» ACTIVITY
Please copy each line of the records below that includes the word "gates".

----------

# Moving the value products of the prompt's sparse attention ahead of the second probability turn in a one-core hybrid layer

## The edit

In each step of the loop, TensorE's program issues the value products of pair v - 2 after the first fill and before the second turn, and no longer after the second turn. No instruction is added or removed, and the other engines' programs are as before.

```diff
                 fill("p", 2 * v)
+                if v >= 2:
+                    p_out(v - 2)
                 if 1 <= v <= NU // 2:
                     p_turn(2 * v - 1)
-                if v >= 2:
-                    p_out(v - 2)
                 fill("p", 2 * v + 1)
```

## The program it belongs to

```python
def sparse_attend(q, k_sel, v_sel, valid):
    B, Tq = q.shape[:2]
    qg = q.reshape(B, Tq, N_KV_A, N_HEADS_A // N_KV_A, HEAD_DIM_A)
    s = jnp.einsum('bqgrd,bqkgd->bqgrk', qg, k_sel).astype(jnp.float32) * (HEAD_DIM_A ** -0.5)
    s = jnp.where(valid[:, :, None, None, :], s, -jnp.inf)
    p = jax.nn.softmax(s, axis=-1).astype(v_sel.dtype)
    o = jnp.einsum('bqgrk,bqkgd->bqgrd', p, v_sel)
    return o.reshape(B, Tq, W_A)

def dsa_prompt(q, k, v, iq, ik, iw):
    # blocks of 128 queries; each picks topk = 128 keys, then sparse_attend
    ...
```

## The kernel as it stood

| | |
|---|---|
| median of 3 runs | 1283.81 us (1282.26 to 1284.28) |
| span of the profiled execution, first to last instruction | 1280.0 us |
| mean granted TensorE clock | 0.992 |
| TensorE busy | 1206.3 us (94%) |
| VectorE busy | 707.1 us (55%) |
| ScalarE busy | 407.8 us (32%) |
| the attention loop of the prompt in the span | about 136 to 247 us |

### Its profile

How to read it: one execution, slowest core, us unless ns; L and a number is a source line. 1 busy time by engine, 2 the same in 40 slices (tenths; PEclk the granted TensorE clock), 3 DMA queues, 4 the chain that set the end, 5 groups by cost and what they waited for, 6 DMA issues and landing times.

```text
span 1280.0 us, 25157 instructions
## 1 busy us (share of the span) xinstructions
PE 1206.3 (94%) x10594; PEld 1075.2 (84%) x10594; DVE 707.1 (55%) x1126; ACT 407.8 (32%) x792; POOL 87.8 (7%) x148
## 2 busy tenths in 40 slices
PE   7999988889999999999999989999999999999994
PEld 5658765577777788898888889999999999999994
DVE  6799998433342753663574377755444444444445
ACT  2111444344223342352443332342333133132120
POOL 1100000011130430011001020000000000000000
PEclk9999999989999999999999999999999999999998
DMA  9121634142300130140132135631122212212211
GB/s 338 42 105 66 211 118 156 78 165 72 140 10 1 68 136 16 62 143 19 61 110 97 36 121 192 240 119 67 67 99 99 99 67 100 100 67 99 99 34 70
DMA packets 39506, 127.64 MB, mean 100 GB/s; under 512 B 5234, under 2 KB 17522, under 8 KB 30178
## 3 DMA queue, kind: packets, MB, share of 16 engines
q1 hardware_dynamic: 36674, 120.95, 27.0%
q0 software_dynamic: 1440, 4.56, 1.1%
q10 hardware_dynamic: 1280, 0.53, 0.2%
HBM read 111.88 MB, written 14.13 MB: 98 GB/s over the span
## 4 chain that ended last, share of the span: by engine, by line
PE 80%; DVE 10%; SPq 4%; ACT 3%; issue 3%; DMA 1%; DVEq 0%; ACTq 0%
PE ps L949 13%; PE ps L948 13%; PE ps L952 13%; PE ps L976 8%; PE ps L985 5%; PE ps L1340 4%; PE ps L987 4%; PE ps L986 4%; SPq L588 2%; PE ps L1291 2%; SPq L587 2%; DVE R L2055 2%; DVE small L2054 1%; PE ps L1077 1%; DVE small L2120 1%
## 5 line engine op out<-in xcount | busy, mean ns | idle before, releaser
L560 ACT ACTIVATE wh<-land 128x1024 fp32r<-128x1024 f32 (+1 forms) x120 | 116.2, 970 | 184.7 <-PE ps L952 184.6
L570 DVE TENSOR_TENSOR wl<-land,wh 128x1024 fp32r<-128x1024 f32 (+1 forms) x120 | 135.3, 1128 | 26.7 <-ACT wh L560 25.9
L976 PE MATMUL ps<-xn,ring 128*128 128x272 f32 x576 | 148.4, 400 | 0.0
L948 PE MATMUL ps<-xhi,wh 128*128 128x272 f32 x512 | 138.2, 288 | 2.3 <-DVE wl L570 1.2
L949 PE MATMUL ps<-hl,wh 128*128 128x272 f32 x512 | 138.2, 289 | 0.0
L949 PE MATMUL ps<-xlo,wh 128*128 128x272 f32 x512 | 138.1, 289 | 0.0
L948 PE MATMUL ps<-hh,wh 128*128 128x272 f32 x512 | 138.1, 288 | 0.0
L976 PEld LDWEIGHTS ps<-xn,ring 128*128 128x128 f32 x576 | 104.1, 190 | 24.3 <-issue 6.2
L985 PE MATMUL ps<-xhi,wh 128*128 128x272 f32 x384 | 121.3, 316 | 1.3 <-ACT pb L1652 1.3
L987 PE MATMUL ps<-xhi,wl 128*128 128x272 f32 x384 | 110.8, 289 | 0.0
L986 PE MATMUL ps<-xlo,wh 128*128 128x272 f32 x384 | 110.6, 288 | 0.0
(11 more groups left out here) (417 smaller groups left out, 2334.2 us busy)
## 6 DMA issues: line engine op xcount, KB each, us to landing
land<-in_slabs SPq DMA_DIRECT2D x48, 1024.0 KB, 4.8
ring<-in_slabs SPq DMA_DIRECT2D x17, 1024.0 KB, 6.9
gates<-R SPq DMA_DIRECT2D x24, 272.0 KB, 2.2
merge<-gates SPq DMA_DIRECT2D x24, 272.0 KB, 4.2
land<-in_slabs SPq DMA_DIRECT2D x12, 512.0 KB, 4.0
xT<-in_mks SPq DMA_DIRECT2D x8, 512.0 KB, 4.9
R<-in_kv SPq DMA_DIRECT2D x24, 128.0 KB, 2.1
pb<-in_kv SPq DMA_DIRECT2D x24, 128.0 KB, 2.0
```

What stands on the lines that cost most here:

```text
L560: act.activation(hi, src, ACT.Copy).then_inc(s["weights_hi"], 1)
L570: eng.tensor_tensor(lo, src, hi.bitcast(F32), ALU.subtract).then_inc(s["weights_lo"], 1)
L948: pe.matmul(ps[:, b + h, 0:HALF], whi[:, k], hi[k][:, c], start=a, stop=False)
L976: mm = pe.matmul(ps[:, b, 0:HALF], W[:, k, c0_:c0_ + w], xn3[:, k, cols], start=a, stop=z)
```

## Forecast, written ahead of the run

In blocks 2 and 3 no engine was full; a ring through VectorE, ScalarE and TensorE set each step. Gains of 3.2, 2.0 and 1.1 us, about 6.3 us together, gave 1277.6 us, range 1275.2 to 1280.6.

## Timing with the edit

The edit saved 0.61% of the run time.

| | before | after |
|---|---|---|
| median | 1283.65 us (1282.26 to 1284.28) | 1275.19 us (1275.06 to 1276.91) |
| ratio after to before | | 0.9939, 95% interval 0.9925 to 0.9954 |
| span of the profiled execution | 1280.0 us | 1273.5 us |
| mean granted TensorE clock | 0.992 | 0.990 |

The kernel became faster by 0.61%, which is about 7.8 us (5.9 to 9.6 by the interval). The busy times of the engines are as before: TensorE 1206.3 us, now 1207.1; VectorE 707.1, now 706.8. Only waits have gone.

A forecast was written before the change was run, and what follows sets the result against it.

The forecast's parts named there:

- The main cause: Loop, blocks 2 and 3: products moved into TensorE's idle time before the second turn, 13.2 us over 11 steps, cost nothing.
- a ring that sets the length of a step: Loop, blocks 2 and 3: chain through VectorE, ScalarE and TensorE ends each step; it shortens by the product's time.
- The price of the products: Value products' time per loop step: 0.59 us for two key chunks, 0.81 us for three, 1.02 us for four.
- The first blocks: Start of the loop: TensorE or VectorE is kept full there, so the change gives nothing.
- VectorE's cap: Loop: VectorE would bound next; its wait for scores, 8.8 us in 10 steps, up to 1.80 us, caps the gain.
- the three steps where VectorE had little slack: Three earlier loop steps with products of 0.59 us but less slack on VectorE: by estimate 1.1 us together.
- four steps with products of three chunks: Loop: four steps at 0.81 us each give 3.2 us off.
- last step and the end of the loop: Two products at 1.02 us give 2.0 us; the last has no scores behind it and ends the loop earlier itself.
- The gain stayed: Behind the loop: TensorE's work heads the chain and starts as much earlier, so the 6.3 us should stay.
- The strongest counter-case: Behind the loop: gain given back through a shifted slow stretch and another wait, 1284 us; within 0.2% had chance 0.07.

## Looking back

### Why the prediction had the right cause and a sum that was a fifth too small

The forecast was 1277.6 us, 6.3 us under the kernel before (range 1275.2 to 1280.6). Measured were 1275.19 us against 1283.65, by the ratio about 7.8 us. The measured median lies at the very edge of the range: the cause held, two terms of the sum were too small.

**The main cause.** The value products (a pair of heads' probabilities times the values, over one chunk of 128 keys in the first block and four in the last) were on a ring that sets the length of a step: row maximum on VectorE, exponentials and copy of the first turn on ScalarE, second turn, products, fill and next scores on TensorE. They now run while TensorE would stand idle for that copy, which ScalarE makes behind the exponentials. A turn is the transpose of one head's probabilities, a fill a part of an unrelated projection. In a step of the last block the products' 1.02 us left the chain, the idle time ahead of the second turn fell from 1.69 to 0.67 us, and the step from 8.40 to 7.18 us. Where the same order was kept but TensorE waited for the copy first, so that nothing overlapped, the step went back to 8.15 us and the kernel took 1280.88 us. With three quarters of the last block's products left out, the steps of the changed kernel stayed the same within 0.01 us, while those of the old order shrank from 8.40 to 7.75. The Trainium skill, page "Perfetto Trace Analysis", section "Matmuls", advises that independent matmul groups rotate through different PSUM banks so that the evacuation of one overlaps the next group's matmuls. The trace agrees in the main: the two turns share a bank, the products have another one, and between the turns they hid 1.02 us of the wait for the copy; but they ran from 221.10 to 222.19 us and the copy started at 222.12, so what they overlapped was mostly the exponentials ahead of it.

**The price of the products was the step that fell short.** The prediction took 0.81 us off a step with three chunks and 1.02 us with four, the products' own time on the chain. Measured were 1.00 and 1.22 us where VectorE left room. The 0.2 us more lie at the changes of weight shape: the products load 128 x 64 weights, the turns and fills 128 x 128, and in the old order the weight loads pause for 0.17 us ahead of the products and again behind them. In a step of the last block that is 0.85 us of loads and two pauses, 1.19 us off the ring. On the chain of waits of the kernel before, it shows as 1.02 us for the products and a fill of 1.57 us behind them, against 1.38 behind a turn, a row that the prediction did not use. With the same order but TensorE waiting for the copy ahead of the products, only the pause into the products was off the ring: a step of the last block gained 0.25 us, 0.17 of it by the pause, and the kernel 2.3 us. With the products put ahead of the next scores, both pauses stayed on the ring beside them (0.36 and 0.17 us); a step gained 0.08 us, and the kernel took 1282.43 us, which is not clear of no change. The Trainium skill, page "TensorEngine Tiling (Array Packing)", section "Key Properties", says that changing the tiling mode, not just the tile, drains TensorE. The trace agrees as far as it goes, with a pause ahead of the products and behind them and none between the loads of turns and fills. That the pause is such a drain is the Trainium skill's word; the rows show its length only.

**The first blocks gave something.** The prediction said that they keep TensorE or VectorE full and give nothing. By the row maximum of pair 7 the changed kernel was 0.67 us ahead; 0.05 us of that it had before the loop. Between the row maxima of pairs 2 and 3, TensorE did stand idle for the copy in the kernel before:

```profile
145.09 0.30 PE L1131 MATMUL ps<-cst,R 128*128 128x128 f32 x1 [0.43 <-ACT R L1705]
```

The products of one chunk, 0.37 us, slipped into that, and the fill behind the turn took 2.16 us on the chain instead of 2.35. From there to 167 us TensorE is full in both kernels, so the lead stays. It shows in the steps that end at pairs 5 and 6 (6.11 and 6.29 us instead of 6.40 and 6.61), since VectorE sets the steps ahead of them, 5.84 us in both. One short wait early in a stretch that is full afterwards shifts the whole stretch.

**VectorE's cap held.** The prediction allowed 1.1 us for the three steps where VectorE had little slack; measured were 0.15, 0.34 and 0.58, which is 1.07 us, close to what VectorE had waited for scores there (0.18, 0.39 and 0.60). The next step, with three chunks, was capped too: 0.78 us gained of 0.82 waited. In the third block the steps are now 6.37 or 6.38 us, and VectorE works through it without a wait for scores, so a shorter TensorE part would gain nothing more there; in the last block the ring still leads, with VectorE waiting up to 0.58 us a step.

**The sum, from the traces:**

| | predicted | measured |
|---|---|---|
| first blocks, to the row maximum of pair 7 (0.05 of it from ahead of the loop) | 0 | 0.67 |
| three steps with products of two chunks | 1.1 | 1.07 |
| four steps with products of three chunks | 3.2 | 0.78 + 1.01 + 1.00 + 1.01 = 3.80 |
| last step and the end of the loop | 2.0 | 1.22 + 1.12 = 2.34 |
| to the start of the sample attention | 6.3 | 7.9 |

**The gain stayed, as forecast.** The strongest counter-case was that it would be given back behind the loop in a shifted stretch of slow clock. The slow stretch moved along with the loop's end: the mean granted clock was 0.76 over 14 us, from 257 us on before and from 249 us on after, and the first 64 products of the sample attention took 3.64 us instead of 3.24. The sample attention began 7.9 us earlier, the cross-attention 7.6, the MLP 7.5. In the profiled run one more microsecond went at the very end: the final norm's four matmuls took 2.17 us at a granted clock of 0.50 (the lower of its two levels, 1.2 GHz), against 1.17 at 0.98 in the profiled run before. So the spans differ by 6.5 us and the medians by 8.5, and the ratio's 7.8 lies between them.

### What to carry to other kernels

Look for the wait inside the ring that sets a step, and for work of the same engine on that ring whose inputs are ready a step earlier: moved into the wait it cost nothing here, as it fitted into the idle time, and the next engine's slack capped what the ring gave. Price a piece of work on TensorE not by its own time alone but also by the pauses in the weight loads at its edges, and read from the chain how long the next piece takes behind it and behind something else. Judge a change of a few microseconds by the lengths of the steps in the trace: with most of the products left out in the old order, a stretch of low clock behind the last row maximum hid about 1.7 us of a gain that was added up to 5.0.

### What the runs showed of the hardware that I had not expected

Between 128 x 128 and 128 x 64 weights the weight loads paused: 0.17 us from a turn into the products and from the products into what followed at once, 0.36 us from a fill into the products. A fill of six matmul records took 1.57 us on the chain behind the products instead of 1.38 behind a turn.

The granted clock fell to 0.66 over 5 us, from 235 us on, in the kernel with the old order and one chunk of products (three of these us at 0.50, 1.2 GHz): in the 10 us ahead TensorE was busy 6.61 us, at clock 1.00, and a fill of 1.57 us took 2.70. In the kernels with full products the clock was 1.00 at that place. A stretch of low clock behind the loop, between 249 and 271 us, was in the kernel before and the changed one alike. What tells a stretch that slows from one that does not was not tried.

----------

» RESULT FOR THIS EXERCISE
gates<-R SPq DMA_DIRECT2D x24, 272.0 KB, 2.2
merge<-gates SPq DMA_DIRECT2D x24, 272.0 KB, 4.2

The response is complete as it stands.